Exercise description. Report back each line of the data that contains the word "Verdict".
───
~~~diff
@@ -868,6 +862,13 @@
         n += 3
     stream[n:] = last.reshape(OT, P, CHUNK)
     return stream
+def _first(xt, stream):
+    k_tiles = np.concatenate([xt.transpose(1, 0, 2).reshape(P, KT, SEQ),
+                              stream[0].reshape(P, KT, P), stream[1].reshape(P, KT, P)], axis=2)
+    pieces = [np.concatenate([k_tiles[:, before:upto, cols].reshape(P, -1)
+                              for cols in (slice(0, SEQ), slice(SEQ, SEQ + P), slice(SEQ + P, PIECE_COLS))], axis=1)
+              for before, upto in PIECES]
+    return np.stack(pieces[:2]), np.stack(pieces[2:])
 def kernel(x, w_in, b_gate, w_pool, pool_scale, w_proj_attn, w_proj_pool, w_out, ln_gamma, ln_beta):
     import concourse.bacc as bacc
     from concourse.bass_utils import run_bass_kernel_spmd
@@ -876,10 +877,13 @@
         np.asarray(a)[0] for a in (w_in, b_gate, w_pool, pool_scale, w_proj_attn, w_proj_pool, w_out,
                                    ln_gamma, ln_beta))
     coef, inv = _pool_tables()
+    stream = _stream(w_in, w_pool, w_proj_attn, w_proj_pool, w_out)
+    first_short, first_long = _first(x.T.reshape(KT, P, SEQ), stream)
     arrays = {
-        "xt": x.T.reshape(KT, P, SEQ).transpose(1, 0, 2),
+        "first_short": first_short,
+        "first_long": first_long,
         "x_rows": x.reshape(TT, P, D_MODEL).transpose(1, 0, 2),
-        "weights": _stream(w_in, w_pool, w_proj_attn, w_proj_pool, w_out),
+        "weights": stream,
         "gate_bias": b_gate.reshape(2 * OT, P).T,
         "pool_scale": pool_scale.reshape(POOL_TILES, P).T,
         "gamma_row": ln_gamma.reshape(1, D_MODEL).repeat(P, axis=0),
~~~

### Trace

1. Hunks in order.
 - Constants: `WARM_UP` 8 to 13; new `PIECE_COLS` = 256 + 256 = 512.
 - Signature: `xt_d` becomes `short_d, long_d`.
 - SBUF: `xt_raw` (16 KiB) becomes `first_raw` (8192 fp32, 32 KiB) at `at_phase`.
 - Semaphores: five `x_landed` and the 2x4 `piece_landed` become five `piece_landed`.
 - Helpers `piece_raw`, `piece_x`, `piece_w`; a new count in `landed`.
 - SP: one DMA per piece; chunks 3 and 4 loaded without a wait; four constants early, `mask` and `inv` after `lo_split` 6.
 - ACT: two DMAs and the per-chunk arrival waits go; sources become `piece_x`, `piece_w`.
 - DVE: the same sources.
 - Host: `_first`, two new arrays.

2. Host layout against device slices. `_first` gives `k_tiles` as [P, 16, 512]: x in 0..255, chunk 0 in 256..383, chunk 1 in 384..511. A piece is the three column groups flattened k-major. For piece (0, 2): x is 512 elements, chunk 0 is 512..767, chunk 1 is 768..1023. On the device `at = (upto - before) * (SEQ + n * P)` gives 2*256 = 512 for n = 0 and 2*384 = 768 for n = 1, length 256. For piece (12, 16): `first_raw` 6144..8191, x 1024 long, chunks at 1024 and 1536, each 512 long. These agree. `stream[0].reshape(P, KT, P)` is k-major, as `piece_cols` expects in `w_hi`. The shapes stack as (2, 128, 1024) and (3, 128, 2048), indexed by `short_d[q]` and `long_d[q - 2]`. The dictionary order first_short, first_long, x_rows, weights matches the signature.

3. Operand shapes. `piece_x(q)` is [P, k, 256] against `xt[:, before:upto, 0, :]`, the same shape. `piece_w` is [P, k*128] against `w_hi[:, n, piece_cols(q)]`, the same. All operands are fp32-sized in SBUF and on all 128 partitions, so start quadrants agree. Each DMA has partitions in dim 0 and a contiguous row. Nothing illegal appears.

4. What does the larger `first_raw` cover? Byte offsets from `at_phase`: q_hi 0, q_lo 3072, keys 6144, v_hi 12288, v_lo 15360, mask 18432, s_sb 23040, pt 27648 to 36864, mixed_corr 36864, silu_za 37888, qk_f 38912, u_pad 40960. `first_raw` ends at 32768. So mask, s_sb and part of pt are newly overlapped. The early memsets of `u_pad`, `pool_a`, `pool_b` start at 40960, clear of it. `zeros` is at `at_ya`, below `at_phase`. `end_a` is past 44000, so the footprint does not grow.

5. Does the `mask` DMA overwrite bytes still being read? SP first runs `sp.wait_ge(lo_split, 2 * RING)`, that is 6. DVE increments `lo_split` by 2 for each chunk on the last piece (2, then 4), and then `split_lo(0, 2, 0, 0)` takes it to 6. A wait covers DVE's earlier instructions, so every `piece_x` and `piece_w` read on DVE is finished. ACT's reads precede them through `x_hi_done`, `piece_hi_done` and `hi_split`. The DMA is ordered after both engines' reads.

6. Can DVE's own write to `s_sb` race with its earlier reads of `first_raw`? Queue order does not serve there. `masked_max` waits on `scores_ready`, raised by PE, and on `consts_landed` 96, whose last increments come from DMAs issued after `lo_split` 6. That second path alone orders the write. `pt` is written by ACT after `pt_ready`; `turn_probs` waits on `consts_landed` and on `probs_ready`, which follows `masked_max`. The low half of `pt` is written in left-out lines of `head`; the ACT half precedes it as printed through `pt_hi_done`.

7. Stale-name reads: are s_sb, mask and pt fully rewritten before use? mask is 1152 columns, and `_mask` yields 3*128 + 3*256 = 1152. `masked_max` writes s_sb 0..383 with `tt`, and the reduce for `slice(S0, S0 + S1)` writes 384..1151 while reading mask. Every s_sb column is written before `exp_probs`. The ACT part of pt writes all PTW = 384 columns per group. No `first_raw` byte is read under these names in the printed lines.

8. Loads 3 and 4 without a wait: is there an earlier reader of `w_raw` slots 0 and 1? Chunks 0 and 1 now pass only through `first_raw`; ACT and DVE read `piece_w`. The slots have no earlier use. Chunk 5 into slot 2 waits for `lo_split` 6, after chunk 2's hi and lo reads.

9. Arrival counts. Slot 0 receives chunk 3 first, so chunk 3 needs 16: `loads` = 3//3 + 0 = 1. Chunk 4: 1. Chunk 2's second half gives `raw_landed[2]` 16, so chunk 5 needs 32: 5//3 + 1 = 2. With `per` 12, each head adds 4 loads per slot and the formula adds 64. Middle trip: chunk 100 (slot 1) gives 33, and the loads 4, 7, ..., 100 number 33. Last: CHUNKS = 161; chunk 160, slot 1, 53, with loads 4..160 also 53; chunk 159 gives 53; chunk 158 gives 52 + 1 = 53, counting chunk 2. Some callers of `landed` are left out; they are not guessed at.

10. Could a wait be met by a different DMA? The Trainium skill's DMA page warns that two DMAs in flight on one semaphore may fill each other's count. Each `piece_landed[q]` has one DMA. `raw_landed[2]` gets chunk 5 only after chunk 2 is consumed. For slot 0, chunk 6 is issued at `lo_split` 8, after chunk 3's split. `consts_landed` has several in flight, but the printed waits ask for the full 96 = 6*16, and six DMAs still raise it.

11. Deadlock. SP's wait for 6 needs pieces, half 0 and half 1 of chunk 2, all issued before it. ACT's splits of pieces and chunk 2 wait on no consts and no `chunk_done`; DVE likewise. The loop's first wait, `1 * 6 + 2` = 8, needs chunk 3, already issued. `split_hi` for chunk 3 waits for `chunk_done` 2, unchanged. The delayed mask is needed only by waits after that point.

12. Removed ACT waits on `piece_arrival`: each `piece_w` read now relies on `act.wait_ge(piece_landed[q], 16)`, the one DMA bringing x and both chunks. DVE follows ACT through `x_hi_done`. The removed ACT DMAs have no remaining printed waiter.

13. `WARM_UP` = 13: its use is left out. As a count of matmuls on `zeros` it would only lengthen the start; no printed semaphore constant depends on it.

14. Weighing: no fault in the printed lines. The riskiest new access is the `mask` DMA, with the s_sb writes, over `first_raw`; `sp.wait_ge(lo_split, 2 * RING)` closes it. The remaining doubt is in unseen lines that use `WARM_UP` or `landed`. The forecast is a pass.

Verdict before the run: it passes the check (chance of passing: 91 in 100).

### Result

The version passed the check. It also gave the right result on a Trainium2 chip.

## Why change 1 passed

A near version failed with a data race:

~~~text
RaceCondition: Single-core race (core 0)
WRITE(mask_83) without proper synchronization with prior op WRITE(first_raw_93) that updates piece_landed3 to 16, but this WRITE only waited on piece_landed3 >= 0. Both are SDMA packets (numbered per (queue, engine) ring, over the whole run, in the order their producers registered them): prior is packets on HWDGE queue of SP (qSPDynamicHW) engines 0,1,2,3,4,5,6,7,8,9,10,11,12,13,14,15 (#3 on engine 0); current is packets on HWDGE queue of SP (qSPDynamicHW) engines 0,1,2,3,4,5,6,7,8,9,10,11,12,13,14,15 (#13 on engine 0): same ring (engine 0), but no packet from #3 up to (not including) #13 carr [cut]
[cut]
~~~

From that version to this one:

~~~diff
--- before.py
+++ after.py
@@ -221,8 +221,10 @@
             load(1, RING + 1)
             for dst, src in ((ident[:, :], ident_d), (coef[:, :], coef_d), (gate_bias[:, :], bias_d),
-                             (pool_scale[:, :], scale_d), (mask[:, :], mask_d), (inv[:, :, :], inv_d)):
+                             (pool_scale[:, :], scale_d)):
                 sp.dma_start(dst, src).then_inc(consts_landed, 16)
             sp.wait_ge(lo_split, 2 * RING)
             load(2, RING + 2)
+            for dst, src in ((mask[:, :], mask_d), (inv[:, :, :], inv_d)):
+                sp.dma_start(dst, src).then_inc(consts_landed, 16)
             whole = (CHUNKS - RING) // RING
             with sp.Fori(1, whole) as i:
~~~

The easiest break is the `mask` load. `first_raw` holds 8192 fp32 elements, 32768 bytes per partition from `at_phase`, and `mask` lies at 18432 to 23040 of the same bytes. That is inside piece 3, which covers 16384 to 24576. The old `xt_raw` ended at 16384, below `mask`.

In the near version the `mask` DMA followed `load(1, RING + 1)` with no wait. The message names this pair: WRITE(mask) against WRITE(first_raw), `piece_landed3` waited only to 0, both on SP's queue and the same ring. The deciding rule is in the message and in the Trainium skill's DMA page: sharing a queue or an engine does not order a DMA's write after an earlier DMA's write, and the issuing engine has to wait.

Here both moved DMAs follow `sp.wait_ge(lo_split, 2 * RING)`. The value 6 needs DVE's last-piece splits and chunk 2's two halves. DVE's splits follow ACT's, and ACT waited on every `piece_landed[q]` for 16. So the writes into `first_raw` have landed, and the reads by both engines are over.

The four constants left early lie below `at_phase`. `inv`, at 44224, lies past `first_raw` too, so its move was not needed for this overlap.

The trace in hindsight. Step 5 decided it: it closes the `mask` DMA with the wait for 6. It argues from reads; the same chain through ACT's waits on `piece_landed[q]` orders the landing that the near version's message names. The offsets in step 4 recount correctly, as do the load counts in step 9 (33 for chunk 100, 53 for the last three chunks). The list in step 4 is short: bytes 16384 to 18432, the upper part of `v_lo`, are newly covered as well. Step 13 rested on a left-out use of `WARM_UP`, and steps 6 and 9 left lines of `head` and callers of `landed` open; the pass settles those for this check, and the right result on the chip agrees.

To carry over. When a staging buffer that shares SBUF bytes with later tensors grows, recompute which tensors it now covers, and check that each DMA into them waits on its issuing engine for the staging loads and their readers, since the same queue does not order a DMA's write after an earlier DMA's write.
───
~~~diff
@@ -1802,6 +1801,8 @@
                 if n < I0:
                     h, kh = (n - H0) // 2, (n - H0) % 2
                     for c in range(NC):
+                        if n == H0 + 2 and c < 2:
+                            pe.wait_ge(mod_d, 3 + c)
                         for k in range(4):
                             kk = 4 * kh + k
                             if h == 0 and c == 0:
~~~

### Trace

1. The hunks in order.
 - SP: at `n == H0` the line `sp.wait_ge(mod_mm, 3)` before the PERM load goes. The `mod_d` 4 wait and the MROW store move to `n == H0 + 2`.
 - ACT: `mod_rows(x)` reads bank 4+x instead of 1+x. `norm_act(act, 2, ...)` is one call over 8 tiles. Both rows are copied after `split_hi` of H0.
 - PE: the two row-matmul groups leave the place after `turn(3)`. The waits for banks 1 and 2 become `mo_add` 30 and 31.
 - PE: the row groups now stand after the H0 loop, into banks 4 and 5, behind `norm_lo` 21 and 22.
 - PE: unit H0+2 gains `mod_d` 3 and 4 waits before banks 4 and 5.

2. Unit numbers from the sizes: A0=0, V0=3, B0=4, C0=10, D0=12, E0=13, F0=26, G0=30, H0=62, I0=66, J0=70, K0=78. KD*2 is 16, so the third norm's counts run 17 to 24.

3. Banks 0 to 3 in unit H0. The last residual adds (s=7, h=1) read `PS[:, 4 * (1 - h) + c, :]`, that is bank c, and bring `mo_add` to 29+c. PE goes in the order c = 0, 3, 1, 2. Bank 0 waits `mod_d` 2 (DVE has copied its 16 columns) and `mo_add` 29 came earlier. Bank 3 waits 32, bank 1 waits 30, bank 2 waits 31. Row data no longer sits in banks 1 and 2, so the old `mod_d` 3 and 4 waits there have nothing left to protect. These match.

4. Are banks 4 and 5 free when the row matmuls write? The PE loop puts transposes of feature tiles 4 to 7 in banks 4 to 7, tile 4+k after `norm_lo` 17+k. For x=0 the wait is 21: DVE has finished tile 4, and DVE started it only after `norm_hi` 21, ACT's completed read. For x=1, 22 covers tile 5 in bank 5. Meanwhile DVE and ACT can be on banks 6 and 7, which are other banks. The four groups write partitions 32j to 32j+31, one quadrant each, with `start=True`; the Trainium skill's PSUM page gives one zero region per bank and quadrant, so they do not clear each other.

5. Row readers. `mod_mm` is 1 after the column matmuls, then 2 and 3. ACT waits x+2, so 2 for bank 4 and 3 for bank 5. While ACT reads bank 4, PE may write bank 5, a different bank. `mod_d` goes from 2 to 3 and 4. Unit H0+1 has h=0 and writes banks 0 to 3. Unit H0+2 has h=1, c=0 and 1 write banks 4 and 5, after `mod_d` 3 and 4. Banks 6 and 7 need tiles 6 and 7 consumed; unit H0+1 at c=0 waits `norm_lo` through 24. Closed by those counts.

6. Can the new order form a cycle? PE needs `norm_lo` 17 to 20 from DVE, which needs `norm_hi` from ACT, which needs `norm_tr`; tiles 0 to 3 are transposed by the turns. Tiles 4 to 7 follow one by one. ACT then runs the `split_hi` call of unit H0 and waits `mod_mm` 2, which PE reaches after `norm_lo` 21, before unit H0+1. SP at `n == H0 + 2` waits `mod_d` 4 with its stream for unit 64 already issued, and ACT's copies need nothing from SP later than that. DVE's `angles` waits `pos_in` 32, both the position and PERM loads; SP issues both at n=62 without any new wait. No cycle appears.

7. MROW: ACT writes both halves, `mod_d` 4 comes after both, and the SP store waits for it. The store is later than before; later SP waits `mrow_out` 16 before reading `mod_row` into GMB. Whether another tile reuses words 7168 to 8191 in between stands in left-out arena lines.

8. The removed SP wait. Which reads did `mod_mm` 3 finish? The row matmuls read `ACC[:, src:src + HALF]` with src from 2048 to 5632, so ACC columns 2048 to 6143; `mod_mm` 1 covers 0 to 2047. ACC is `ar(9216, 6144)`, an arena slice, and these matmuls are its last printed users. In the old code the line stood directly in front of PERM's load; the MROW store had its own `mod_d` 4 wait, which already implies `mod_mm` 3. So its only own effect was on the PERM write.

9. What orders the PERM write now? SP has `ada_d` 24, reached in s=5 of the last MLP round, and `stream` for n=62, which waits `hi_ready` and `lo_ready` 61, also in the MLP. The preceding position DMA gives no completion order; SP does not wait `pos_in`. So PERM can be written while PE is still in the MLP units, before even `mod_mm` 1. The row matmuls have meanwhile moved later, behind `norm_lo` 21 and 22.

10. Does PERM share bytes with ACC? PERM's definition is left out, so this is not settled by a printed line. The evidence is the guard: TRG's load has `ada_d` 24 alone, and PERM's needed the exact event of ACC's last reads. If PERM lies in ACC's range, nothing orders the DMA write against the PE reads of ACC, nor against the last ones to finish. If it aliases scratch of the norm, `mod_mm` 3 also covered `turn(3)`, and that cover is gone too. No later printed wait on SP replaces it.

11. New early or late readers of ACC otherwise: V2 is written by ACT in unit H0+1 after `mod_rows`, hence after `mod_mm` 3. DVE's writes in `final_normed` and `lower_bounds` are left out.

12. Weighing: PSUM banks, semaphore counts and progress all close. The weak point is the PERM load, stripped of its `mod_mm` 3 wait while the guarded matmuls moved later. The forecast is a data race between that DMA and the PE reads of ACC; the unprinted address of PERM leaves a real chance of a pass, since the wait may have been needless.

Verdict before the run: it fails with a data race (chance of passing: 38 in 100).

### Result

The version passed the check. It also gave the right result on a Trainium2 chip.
───
Your response.
Verdict before the run: it passes the check (chance of passing: 91 in 100).
Verdict before the run: it fails with a data race (chance of passing: 38 in 100).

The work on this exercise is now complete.